- _TO DO_:
Your response should be every line of the data, written out exactly.

- _EXTRACTED RECORDS_:
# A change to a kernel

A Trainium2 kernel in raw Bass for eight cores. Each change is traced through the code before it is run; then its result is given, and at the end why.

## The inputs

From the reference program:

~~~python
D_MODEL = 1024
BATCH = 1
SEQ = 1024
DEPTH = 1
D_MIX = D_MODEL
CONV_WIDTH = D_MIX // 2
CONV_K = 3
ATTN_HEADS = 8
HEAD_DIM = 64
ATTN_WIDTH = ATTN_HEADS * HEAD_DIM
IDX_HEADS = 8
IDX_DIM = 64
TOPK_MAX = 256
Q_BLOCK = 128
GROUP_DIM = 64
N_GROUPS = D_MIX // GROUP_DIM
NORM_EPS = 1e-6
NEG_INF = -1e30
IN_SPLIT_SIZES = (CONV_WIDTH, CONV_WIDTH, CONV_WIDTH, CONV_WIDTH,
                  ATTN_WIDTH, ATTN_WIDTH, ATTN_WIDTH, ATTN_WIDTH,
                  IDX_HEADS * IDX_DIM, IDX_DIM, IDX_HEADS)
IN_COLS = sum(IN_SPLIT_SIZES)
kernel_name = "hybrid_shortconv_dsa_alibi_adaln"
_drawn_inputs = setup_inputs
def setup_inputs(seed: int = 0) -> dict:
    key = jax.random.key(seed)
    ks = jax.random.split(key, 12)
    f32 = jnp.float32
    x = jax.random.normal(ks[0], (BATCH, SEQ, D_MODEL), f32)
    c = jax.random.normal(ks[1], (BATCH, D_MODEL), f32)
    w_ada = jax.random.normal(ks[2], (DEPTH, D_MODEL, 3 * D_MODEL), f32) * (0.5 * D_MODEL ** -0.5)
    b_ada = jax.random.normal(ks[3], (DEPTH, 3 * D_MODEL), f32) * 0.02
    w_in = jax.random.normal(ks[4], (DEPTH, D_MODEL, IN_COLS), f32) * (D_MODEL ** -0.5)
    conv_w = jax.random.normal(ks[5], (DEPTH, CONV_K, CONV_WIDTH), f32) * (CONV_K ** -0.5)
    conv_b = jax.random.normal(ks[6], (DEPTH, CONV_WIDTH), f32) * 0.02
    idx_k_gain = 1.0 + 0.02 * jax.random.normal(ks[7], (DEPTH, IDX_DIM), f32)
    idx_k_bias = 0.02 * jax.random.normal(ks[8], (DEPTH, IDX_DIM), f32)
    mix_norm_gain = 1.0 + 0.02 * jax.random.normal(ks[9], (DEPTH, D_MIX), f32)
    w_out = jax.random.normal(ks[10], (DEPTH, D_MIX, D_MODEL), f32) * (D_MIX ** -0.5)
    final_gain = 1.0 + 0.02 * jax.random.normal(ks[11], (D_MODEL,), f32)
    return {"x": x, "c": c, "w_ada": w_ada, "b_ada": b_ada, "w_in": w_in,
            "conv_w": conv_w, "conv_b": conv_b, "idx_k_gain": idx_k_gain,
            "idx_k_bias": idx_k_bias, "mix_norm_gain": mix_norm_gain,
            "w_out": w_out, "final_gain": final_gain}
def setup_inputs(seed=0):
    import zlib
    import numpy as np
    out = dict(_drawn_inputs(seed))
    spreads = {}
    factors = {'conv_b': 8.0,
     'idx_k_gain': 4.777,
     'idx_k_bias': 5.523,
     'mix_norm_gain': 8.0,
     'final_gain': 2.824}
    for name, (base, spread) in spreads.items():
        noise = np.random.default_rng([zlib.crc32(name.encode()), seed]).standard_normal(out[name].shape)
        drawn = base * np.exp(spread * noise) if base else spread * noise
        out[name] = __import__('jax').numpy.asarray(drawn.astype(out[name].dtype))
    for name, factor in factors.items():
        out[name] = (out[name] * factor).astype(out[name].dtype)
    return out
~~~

- _TASK RESPONSE_:
# A change to a kernel

A Trainium2 kernel in raw Bass for eight cores. Each change is traced through the code before it is run; then its result is given, and at the end why.

## The inputs

From the reference program:

~~~python
D_MODEL = 1024
BATCH = 1
SEQ = 1024
DEPTH = 1
D_MIX = D_MODEL
CONV_WIDTH = D_MIX // 2
CONV_K = 3
ATTN_HEADS = 8
HEAD_DIM = 64
ATTN_WIDTH = ATTN_HEADS * HEAD_DIM
IDX_HEADS = 8
IDX_DIM = 64
TOPK_MAX = 256
Q_BLOCK = 128
GROUP_DIM = 64
N_GROUPS = D_MIX // GROUP_DIM
NORM_EPS = 1e-6
NEG_INF = -1e30
IN_SPLIT_SIZES = (CONV_WIDTH, CONV_WIDTH, CONV_WIDTH, CONV_WIDTH,
                  ATTN_WIDTH, ATTN_WIDTH, ATTN_WIDTH, ATTN_WIDTH,
                  IDX_HEADS * IDX_DIM, IDX_DIM, IDX_HEADS)
IN_COLS = sum(IN_SPLIT_SIZES)
kernel_name = "hybrid_shortconv_dsa_alibi_adaln"
_drawn_inputs = setup_inputs
def setup_inputs(seed: int = 0) -> dict:
    key = jax.random.key(seed)
    ks = jax.random.split(key, 12)
    f32 = jnp.float32
    x = jax.random.normal(ks[0], (BATCH, SEQ, D_MODEL), f32)
    c = jax.random.normal(ks[1], (BATCH, D_MODEL), f32)
    w_ada = jax.random.normal(ks[2], (DEPTH, D_MODEL, 3 * D_MODEL), f32) * (0.5 * D_MODEL ** -0.5)
    b_ada = jax.random.normal(ks[3], (DEPTH, 3 * D_MODEL), f32) * 0.02
    w_in = jax.random.normal(ks[4], (DEPTH, D_MODEL, IN_COLS), f32) * (D_MODEL ** -0.5)
    conv_w = jax.random.normal(ks[5], (DEPTH, CONV_K, CONV_WIDTH), f32) * (CONV_K ** -0.5)
    conv_b = jax.random.normal(ks[6], (DEPTH, CONV_WIDTH), f32) * 0.02
    idx_k_gain = 1.0 + 0.02 * jax.random.normal(ks[7], (DEPTH, IDX_DIM), f32)
    idx_k_bias = 0.02 * jax.random.normal(ks[8], (DEPTH, IDX_DIM), f32)
    mix_norm_gain = 1.0 + 0.02 * jax.random.normal(ks[9], (DEPTH, D_MIX), f32)
    w_out = jax.random.normal(ks[10], (DEPTH, D_MIX, D_MODEL), f32) * (D_MIX ** -0.5)
    final_gain = 1.0 + 0.02 * jax.random.normal(ks[11], (D_MODEL,), f32)
    return {"x": x, "c": c, "w_ada": w_ada, "b_ada": b_ada, "w_in": w_in,
            "conv_w": conv_w, "conv_b": conv_b, "idx_k_gain": idx_k_gain,
            "idx_k_bias": idx_k_bias, "mix_norm_gain": mix_norm_gain,
            "w_out": w_out, "final_gain": final_gain}
def setup_inputs(seed=0):
    import zlib
    import numpy as np
    out = dict(_drawn_inputs(seed))
    spreads = {}
    factors = {'conv_b': 8.0,
     'idx_k_gain': 4.777,
     'idx_k_bias': 5.523,
     'mix_norm_gain': 8.0,
     'final_gain': 2.824}
    for name, (base, spread) in spreads.items():
        noise = np.random.default_rng([zlib.crc32(name.encode()), seed]).standard_normal(out[name].shape)
        drawn = base * np.exp(spread * noise) if base else spread * noise
        out[name] = __import__('jax').numpy.asarray(drawn.astype(out[name].dtype))
    for name, factor in factors.items():
        out[name] = (out[name] * factor).astype(out[name].dtype)
    return out
~~~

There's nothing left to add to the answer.